> **Exercise description**:
Write out the lines of the records from the one containing "w_down: float32 [1, 5632, 2048]" to the very last, keeping each exactly as it is.

> **Dataset items**:
= = = =

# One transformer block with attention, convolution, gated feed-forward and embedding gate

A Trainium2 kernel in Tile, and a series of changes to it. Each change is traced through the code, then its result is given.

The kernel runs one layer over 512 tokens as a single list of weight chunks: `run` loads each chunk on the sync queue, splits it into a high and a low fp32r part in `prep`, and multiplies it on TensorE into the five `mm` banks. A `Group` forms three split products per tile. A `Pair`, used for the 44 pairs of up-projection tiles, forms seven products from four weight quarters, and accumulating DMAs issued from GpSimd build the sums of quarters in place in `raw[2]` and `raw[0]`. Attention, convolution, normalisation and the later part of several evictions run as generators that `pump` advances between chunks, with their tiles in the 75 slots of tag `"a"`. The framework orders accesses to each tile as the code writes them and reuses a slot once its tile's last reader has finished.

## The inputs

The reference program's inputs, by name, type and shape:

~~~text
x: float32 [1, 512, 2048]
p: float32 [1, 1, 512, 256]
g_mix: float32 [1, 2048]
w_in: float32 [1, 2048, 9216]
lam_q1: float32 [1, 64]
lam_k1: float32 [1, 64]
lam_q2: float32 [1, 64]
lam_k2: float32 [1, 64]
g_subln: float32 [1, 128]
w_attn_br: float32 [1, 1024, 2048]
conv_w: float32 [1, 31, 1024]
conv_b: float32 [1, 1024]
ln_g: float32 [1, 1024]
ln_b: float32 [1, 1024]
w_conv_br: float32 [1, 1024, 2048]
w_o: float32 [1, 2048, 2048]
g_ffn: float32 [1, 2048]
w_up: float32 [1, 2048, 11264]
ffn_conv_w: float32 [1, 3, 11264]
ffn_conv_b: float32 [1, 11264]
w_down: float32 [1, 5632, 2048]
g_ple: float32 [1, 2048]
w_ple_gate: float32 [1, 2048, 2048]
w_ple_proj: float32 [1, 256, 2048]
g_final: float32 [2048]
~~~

= = = =

> **Answer to this task**:
w_down: float32 [1, 5632, 2048]
g_ple: float32 [1, 2048]
w_ple_gate: float32 [1, 2048, 2048]
w_ple_proj: float32 [1, 256, 2048]
g_final: float32 [2048]
~~~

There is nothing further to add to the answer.